Count up the lines below that hold "takes", then give that count by itself.

Collection entries:
○ ○ ○ ○ ○ ○ ○

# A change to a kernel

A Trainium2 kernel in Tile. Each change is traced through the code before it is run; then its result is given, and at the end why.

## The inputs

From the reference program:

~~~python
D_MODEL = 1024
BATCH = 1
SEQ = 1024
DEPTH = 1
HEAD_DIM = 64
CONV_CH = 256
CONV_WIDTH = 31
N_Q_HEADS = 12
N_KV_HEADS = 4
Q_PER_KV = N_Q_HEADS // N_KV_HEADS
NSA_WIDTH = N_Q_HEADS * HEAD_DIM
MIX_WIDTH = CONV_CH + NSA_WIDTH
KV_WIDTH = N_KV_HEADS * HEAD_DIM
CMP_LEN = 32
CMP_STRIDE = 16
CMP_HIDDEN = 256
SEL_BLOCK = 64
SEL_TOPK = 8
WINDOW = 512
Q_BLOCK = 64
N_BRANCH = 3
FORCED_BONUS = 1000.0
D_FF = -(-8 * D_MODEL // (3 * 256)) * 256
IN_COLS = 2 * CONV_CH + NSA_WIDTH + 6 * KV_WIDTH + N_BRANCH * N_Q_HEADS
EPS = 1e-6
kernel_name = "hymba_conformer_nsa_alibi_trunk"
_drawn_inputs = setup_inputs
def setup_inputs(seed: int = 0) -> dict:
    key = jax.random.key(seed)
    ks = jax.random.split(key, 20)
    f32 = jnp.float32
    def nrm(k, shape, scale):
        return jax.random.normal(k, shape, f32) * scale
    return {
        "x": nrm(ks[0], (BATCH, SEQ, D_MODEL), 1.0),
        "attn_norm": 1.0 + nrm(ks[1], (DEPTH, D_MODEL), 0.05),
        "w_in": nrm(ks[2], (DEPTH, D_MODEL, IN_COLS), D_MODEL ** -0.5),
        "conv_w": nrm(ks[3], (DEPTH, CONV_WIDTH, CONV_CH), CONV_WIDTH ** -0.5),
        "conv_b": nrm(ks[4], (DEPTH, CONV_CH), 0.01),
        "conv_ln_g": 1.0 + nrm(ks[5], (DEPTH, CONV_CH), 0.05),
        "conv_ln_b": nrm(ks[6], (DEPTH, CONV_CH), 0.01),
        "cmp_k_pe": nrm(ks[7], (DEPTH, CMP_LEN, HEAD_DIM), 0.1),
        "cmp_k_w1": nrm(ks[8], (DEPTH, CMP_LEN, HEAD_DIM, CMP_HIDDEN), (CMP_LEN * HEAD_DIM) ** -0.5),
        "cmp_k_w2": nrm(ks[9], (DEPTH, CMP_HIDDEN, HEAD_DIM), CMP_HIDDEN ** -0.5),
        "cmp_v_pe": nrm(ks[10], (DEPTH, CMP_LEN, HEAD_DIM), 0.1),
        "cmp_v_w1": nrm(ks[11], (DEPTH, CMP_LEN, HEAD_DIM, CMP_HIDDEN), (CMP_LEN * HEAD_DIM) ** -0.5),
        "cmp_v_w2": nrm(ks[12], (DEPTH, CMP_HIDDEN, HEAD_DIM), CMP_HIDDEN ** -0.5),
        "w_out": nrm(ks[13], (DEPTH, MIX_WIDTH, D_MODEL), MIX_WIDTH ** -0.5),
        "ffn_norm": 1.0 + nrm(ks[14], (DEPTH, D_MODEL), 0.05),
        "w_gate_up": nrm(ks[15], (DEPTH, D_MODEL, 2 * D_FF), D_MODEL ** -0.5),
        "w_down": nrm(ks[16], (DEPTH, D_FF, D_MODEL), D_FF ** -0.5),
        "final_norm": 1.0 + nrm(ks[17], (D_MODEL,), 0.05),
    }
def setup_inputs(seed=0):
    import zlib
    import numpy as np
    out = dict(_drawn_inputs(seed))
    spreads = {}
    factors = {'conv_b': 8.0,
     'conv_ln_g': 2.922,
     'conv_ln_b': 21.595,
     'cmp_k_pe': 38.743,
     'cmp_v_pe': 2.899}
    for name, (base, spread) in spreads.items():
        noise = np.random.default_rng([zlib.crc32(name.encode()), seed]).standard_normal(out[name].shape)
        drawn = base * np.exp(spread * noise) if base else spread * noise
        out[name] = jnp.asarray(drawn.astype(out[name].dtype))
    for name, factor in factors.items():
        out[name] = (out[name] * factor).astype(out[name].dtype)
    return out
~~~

○ ○ ○ ○ ○ ○ ○

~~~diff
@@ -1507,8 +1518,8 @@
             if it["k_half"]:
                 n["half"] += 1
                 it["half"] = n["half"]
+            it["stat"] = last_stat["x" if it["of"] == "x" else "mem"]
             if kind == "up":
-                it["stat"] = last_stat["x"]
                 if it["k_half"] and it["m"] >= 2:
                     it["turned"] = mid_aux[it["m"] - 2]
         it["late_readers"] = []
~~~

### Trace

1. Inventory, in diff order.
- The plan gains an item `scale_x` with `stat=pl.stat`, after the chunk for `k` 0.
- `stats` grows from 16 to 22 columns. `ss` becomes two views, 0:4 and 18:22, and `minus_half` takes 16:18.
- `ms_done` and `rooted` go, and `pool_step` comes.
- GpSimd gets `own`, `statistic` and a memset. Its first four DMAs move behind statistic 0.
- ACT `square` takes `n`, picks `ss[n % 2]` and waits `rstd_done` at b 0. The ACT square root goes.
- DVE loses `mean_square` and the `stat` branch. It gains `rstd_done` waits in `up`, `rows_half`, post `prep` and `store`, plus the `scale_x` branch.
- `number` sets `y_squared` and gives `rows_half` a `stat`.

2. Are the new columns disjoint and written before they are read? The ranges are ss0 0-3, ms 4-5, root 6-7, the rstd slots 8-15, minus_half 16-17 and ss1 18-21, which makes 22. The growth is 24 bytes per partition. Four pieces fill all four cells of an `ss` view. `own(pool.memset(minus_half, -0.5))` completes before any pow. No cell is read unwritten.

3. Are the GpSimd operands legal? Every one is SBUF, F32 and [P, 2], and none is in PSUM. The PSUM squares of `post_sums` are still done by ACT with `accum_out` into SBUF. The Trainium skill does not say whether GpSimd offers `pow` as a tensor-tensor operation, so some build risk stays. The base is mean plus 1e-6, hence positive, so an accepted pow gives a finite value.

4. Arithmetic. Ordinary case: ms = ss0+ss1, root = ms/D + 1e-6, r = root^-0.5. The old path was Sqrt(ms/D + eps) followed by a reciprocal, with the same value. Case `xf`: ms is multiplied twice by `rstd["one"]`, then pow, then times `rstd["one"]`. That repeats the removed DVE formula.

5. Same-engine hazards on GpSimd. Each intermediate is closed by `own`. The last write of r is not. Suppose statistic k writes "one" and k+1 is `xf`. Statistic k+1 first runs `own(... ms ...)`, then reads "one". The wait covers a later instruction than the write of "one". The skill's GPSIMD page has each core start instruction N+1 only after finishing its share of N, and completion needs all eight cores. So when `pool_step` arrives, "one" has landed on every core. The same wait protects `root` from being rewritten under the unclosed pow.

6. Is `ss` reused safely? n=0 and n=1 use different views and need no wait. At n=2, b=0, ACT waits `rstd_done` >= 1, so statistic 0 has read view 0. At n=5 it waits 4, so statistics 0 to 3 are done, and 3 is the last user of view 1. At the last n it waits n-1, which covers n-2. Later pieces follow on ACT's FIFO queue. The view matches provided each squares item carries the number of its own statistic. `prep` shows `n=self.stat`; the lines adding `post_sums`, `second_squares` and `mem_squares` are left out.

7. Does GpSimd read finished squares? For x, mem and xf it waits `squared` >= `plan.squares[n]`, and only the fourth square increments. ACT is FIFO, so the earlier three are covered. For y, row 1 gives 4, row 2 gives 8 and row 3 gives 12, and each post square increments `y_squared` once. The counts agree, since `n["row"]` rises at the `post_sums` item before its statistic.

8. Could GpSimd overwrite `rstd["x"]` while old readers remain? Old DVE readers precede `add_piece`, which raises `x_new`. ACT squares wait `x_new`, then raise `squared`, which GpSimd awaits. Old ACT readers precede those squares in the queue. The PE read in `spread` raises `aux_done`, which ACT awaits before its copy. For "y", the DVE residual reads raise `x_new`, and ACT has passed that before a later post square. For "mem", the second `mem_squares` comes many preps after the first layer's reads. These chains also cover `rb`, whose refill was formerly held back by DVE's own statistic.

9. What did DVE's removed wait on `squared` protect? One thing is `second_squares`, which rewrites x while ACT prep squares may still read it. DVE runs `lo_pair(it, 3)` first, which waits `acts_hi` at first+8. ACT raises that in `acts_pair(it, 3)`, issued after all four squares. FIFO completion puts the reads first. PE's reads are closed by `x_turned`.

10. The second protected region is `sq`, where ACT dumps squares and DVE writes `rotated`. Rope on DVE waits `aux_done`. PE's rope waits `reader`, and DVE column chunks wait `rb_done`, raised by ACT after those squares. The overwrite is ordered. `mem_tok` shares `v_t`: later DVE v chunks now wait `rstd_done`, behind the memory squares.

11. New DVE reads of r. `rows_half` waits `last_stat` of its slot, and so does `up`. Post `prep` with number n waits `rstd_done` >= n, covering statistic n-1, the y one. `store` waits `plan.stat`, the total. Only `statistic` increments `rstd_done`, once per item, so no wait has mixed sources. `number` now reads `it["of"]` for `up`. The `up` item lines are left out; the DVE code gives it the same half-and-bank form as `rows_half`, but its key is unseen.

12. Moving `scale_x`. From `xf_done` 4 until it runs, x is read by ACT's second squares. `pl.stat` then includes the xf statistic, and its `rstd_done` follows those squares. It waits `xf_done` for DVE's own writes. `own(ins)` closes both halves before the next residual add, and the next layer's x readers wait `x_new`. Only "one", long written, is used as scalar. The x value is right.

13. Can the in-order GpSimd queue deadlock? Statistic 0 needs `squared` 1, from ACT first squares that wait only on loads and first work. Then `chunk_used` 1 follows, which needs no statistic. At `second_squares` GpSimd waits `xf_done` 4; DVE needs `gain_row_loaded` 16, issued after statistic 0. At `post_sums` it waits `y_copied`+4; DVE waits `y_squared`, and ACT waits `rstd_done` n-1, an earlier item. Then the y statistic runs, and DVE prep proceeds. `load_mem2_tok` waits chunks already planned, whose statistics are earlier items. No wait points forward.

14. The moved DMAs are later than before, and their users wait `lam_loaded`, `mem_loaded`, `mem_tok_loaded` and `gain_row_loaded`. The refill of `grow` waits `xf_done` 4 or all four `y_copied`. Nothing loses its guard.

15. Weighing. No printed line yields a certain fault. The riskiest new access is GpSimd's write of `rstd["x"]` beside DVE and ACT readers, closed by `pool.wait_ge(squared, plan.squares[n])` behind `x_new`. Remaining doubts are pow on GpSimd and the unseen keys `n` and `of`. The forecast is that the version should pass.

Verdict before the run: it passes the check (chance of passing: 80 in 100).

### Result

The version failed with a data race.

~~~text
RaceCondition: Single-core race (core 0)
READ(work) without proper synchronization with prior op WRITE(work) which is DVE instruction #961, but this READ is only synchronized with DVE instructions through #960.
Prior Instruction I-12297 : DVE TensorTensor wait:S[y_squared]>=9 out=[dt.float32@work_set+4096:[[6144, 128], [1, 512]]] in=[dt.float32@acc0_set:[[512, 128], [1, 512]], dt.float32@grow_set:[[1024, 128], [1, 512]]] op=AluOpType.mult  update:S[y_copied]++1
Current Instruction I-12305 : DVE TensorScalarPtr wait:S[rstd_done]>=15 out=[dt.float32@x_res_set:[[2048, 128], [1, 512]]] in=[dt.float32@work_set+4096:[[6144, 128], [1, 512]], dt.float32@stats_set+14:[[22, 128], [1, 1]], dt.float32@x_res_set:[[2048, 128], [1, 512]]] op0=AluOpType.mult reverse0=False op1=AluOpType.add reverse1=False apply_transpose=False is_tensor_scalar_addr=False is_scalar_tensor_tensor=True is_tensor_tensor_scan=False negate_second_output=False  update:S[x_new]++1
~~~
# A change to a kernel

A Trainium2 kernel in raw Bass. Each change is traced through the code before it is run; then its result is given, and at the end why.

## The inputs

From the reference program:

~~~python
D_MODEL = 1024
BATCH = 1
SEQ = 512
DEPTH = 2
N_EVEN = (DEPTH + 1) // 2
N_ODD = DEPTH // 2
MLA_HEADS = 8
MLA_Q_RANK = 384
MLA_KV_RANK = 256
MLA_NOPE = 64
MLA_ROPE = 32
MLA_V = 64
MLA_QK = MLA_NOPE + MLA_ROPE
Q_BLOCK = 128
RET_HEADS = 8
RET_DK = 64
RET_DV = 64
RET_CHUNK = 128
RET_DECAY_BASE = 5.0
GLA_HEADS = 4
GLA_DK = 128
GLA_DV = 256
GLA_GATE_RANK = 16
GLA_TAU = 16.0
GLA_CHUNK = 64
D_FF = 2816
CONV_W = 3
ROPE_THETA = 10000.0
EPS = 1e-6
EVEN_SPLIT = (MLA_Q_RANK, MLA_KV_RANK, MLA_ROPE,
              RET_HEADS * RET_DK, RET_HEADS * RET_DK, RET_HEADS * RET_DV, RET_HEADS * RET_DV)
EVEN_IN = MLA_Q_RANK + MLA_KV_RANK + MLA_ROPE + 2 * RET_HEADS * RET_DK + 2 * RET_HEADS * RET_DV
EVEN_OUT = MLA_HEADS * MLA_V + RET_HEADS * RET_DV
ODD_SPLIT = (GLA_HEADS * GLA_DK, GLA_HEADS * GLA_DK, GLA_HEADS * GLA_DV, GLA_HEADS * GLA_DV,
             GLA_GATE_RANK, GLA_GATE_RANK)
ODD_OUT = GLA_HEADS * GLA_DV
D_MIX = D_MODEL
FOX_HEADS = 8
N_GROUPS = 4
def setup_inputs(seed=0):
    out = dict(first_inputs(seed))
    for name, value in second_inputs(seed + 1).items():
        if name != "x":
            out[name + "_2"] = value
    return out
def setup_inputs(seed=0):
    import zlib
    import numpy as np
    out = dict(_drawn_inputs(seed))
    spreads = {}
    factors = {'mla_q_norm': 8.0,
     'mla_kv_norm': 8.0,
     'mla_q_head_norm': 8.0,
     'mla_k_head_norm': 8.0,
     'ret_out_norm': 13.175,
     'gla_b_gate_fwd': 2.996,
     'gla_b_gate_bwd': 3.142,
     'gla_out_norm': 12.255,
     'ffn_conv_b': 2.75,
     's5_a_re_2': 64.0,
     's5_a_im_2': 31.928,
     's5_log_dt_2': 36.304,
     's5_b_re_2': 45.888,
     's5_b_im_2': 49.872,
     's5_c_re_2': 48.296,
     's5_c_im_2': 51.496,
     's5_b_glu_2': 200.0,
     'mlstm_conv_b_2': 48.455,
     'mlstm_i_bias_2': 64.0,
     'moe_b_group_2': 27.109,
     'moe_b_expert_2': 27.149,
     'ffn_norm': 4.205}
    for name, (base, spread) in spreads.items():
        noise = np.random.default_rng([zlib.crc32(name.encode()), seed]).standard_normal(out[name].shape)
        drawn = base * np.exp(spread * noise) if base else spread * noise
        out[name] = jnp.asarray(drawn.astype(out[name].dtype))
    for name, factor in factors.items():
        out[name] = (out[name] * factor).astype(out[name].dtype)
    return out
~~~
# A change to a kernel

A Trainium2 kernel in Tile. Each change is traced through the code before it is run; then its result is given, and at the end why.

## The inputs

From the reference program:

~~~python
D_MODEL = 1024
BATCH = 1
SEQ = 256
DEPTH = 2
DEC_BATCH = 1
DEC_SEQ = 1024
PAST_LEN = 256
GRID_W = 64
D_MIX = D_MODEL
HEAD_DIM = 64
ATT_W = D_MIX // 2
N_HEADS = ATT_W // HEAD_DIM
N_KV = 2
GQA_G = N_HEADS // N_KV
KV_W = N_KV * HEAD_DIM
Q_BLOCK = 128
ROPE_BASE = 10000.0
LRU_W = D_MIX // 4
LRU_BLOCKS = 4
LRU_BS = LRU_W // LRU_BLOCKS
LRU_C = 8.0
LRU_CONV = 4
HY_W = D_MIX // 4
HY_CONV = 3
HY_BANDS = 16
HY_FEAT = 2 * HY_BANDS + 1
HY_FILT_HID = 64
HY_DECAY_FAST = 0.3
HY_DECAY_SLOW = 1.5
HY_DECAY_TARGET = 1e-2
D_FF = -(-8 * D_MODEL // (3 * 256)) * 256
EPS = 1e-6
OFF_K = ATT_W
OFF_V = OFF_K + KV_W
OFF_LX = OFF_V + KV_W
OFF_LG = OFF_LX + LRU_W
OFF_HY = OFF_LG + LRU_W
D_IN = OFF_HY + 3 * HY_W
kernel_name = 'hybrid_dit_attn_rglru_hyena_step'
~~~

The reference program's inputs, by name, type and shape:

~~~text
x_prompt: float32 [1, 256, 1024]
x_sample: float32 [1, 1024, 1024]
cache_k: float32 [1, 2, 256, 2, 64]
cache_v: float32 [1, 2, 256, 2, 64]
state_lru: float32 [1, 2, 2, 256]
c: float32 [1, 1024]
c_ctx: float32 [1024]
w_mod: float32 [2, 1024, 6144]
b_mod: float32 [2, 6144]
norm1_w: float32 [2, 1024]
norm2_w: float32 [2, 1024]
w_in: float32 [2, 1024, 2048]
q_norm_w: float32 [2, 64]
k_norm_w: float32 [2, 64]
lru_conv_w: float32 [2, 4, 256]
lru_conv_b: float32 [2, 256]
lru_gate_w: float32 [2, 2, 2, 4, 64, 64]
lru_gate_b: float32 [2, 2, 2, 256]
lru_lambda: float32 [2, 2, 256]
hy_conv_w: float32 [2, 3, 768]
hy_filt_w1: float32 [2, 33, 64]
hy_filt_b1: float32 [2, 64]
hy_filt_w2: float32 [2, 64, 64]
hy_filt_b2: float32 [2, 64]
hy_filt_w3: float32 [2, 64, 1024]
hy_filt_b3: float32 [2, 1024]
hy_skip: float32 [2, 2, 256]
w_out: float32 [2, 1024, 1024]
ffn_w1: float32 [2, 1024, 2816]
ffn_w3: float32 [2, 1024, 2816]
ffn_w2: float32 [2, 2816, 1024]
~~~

○ ○ ○ ○ ○ ○ ○

RESPONSE
2